**PROVIDED DATA**
──────

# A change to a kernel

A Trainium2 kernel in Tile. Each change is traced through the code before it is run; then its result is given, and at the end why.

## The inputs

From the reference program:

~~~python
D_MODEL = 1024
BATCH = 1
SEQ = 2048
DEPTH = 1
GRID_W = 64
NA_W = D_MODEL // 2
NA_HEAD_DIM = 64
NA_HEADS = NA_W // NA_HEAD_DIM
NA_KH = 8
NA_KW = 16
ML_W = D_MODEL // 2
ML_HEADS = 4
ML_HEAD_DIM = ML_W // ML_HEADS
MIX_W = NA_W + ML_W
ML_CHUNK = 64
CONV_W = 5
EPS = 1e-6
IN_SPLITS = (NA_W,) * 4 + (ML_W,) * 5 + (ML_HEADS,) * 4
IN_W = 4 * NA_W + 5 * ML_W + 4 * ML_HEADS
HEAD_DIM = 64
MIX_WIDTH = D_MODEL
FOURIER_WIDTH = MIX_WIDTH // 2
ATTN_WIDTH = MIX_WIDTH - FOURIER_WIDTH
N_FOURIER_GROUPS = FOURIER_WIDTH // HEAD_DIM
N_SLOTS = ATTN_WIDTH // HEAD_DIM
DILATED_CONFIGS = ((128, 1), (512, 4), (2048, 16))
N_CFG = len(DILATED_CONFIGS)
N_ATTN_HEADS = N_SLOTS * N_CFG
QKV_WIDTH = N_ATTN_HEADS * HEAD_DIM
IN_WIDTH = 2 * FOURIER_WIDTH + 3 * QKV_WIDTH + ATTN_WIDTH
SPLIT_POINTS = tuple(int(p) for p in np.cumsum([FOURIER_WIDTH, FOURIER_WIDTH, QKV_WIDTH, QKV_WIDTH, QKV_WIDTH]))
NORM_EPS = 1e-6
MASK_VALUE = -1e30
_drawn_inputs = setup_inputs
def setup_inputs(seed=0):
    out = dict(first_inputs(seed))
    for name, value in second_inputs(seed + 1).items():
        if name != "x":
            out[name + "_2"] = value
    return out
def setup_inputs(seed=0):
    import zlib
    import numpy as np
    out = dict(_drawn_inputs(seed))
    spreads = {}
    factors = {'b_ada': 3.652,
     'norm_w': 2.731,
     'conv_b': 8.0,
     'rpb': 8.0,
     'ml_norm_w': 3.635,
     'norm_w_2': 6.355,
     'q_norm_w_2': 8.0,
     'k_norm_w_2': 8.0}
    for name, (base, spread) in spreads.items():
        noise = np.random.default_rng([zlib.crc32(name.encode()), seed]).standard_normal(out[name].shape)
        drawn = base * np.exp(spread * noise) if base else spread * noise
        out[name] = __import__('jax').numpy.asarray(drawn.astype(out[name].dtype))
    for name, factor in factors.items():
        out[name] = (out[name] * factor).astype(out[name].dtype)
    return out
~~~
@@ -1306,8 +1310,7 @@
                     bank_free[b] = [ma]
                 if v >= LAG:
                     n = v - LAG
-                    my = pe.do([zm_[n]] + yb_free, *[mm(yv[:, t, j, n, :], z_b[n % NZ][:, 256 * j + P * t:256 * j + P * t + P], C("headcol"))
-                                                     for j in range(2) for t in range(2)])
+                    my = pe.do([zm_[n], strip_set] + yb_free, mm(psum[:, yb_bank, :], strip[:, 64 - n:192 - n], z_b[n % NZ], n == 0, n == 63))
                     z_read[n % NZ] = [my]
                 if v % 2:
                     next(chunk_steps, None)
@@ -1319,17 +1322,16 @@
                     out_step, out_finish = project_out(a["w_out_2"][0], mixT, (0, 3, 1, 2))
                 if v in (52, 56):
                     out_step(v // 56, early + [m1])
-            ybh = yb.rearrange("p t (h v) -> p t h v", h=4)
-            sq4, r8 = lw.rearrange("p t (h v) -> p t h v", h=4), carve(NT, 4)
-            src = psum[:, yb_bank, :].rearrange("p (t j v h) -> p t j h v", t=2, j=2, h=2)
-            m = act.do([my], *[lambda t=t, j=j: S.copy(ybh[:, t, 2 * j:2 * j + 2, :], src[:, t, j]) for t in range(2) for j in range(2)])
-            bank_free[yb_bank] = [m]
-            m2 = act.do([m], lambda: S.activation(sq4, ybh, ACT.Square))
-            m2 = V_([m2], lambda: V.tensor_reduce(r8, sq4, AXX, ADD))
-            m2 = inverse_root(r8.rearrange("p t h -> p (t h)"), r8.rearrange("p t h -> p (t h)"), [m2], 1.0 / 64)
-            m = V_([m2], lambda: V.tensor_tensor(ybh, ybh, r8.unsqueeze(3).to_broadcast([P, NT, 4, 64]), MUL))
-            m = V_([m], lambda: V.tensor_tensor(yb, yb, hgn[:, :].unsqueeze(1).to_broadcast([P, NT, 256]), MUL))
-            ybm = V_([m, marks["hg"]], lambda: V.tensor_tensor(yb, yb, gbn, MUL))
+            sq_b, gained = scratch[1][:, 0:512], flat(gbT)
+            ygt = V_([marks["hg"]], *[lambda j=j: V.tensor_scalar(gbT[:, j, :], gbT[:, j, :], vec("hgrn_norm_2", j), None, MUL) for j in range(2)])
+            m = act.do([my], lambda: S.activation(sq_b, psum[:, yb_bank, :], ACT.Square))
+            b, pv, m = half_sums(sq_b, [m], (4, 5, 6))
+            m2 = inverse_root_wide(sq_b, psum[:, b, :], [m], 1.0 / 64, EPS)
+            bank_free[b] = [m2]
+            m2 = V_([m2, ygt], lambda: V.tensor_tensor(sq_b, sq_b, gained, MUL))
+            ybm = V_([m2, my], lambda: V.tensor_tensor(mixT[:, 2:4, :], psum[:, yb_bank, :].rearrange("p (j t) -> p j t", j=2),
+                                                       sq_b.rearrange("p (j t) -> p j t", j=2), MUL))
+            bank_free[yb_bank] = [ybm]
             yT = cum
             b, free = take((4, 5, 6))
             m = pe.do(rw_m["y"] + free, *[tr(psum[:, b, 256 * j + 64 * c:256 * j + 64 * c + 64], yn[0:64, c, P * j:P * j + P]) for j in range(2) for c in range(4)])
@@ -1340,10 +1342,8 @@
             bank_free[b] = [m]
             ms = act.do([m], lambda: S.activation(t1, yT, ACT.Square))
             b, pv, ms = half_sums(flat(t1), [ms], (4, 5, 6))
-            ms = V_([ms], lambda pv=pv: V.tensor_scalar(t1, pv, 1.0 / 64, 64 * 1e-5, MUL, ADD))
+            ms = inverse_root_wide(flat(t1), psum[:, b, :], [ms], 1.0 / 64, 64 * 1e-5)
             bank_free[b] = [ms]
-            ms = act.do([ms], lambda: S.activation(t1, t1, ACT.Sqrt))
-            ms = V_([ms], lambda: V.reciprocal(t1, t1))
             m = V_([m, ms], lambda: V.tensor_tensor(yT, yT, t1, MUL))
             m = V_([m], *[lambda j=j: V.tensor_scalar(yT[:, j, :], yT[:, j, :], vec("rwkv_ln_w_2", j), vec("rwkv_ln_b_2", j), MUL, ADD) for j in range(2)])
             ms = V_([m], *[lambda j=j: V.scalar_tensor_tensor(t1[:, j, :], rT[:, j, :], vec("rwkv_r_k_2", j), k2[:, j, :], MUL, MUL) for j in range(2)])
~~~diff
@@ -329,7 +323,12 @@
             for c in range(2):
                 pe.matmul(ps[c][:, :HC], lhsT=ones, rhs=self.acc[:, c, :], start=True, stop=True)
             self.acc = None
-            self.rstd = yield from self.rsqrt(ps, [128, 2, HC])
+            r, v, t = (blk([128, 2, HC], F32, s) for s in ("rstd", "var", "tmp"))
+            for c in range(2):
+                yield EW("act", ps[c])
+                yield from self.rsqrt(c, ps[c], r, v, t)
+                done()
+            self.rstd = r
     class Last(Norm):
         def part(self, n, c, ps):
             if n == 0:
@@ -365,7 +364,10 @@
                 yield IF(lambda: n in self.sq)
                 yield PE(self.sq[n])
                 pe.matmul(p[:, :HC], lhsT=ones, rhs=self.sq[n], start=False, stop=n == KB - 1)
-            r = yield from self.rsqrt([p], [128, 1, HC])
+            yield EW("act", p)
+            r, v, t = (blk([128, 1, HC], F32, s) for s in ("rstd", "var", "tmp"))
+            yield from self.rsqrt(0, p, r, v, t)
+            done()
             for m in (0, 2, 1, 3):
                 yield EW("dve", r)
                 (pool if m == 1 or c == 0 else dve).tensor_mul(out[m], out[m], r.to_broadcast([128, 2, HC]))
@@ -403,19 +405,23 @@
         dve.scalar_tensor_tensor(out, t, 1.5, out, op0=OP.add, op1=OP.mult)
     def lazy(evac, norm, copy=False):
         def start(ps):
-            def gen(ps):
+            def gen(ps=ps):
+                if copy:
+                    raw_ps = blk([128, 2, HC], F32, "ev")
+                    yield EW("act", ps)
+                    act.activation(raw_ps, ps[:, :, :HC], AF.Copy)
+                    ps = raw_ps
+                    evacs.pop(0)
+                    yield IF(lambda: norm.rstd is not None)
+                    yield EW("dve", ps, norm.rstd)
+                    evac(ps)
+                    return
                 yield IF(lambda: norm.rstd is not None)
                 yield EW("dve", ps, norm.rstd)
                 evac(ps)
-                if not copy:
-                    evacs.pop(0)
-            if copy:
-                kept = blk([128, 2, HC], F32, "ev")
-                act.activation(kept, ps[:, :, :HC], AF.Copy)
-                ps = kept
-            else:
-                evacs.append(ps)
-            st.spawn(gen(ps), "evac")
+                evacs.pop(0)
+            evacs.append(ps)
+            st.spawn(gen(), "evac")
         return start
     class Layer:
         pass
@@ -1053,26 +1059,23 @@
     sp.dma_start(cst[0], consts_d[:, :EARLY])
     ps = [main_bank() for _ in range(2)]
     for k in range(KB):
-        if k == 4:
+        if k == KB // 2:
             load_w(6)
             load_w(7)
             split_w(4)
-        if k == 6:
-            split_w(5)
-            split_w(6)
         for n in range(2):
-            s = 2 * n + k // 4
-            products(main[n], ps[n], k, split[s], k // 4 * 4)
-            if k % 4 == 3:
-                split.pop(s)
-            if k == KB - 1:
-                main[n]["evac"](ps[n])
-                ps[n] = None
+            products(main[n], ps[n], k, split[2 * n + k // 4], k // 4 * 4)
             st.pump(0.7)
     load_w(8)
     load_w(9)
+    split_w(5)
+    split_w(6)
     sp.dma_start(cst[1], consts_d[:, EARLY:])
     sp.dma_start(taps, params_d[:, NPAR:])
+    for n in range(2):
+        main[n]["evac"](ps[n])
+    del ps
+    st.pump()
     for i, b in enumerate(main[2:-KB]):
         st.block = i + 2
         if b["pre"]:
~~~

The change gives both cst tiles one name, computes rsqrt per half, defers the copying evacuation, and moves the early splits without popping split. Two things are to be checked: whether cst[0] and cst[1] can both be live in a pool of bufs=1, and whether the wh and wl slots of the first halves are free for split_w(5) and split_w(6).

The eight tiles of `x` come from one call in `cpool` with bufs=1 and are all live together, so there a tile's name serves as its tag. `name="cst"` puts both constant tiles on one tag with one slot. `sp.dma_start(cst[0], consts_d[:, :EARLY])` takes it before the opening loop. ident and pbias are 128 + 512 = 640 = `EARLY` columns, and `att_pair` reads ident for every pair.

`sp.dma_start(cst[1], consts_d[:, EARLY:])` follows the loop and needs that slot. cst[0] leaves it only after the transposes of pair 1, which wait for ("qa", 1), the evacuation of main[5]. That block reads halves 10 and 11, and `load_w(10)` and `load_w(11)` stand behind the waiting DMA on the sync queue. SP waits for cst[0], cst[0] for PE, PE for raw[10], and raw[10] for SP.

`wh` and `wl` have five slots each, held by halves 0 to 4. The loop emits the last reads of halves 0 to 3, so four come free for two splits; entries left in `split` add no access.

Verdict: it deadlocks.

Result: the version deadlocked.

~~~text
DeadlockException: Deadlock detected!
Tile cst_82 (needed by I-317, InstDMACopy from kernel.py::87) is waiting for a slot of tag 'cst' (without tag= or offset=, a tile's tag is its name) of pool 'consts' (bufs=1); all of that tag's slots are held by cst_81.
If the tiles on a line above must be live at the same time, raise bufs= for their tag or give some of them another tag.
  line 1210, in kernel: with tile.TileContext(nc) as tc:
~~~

──────

**ASSIGNMENT**
Reproduce, exactly as they stand in the data above, the lines from the one that holds "Tile cst_82 (needed" to the one that holds "If the tiles", inclusive.

**WRITTEN RESPONSE**
Tile cst_82 (needed by I-317, InstDMACopy from kernel.py::87) is waiting for a slot of tag 'cst' (without tag= or offset=, a tile's tag is its name) of pool 'consts' (bufs=1); all of that tag's slots are held by cst_81.
If the tiles on a line above must be live at the same time, raise bufs= for their tag or give some of them another tag.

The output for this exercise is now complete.